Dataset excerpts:
______

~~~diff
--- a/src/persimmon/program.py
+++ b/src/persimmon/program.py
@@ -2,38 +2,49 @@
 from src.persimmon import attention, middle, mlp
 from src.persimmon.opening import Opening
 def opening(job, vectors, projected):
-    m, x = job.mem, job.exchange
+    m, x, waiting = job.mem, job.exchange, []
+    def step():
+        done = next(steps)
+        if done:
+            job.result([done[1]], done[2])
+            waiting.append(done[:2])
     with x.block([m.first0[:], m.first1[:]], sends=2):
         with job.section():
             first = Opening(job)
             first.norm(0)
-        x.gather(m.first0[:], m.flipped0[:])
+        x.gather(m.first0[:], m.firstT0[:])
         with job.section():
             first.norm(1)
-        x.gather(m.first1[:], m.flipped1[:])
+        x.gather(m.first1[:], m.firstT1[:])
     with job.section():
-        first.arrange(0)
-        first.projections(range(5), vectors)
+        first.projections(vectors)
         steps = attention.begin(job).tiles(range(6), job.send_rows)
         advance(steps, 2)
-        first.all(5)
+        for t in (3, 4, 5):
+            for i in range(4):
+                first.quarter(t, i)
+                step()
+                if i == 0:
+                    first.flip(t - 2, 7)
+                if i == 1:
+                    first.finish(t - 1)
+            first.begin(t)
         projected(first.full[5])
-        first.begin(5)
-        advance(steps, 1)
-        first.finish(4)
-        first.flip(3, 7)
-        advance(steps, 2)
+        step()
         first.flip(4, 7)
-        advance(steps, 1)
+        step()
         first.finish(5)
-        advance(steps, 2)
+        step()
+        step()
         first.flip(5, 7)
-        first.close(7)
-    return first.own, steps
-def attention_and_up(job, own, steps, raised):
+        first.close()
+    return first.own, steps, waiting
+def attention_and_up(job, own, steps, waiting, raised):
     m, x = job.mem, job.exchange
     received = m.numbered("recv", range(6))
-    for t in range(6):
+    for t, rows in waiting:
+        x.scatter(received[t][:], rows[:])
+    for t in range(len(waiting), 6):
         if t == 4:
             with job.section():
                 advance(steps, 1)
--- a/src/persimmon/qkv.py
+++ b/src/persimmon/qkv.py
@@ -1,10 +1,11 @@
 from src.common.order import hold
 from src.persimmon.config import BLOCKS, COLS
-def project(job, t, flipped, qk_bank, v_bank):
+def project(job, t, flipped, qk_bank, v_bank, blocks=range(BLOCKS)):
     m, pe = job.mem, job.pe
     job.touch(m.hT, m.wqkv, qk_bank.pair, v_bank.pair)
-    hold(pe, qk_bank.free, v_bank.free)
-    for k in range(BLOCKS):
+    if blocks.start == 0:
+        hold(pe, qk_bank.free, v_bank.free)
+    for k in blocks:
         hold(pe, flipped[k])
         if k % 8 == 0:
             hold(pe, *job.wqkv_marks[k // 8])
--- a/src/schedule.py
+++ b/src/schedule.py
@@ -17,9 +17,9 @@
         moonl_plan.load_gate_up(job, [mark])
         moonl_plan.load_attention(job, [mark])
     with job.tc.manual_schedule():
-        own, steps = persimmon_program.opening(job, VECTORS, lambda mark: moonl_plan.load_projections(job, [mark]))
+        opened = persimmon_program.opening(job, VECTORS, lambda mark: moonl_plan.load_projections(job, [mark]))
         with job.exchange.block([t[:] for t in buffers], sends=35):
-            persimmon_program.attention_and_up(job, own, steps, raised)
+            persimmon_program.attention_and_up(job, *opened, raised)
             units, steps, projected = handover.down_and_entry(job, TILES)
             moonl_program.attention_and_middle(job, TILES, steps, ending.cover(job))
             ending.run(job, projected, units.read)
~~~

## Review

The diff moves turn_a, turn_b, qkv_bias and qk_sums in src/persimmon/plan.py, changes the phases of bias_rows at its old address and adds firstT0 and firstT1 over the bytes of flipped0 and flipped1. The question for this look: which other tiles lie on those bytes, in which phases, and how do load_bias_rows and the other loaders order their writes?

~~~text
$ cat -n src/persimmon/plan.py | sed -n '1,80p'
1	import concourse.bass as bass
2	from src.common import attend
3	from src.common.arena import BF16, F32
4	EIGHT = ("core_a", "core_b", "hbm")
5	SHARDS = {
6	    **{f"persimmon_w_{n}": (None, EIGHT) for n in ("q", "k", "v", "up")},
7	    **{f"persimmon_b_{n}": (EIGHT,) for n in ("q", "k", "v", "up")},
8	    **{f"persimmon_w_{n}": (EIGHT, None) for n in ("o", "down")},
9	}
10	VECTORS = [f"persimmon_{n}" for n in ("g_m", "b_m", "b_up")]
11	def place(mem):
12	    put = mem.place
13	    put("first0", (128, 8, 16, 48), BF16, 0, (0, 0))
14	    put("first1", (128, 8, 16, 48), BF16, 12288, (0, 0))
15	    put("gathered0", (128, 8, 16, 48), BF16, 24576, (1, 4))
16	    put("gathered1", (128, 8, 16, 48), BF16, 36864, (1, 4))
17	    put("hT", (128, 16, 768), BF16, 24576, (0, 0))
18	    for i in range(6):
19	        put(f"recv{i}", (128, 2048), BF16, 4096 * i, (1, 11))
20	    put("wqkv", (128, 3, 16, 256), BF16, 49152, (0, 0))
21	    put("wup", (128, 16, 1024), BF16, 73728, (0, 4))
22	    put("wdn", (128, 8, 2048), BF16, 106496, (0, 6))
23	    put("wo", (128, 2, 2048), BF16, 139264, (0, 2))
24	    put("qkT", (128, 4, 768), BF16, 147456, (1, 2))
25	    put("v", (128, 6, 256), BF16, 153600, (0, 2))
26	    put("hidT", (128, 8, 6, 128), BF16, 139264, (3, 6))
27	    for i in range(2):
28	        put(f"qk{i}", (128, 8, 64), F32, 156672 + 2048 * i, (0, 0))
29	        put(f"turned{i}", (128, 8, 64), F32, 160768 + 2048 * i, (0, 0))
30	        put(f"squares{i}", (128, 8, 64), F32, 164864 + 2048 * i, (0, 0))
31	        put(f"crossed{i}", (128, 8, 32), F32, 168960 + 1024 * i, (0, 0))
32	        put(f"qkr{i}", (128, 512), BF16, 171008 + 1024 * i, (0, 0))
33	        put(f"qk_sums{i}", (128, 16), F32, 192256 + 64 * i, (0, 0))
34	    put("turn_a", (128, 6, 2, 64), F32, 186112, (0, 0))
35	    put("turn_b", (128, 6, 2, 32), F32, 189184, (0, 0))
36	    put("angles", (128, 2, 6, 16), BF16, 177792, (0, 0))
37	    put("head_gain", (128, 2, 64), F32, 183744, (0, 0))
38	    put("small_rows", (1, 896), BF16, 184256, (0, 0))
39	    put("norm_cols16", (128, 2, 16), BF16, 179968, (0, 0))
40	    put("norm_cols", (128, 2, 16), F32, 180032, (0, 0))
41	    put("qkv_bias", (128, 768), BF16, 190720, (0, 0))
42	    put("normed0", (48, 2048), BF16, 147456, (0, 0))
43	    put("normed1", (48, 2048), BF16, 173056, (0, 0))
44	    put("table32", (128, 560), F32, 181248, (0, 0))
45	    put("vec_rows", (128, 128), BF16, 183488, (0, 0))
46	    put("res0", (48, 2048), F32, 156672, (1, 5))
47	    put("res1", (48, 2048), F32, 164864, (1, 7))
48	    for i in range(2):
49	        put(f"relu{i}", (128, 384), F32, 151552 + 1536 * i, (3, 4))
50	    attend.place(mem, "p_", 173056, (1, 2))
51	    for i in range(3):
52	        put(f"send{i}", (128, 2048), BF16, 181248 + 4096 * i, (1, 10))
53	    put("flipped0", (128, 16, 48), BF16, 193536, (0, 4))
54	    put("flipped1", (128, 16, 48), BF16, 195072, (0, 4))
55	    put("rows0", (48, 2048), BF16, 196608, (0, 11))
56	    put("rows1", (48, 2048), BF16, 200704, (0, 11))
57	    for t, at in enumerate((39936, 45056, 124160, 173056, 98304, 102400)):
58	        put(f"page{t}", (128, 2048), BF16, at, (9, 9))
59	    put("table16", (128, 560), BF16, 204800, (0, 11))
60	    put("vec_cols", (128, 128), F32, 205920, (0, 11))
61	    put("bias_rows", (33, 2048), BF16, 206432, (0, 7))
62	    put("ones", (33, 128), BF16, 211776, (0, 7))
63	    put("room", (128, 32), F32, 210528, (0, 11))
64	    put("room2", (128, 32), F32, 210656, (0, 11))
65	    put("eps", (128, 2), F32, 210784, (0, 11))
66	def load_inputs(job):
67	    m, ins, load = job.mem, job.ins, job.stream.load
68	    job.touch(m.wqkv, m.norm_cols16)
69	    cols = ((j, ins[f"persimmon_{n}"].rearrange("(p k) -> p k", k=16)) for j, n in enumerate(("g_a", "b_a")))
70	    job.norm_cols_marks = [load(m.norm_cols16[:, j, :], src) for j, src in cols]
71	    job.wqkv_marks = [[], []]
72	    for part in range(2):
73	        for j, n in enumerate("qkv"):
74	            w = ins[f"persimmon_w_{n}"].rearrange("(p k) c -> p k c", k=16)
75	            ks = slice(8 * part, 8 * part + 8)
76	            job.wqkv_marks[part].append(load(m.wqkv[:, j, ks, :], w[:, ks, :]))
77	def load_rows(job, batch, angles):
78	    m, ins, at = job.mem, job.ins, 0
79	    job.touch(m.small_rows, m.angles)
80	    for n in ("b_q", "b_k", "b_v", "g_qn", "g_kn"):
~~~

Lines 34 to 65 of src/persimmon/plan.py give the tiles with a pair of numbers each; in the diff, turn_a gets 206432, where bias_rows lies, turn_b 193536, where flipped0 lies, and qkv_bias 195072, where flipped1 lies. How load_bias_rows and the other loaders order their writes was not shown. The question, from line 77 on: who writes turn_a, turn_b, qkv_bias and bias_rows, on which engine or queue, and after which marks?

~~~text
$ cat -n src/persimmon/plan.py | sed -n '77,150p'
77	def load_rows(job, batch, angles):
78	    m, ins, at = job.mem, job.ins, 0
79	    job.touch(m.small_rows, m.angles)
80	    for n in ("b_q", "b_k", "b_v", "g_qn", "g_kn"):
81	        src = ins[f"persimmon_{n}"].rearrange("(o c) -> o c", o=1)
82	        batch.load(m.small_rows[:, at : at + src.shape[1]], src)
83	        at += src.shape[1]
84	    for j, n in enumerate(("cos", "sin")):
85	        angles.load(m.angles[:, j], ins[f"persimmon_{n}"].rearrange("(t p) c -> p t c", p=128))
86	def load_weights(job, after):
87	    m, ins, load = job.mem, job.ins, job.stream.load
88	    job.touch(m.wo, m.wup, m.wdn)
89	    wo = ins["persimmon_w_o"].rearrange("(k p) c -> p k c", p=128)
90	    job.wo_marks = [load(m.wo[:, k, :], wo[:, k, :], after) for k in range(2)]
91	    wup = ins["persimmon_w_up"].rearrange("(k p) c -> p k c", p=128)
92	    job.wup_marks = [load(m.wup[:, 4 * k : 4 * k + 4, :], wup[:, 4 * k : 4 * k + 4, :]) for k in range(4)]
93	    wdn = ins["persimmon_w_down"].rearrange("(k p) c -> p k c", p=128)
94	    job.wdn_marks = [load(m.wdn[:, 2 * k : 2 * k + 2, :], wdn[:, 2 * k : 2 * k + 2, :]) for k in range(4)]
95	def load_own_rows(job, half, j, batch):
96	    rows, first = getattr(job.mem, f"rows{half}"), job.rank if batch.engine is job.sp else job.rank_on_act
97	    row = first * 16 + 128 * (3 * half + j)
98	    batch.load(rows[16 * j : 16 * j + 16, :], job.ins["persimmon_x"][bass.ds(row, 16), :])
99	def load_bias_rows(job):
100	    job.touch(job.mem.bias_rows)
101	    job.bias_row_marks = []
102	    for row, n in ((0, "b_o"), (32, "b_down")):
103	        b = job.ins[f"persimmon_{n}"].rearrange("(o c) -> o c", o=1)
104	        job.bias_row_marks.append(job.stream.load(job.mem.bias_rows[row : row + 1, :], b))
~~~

______

Directions: Look over the records above and copy each line that includes the string "after".

Exercise output:
Lines 34 to 65 of src/persimmon/plan.py give the tiles with a pair of numbers each; in the diff, turn_a gets 206432, where bias_rows lies, turn_b 193536, where flipped0 lies, and qkv_bias 195072, where flipped1 lies. How load_bias_rows and the other loaders order their writes was not shown. The question, from line 77 on: who writes turn_a, turn_b, qkv_bias and bias_rows, on which engine or queue, and after which marks?
86	def load_weights(job, after):
90	    job.wo_marks = [load(m.wo[:, k, :], wo[:, k, :], after) for k in range(2)]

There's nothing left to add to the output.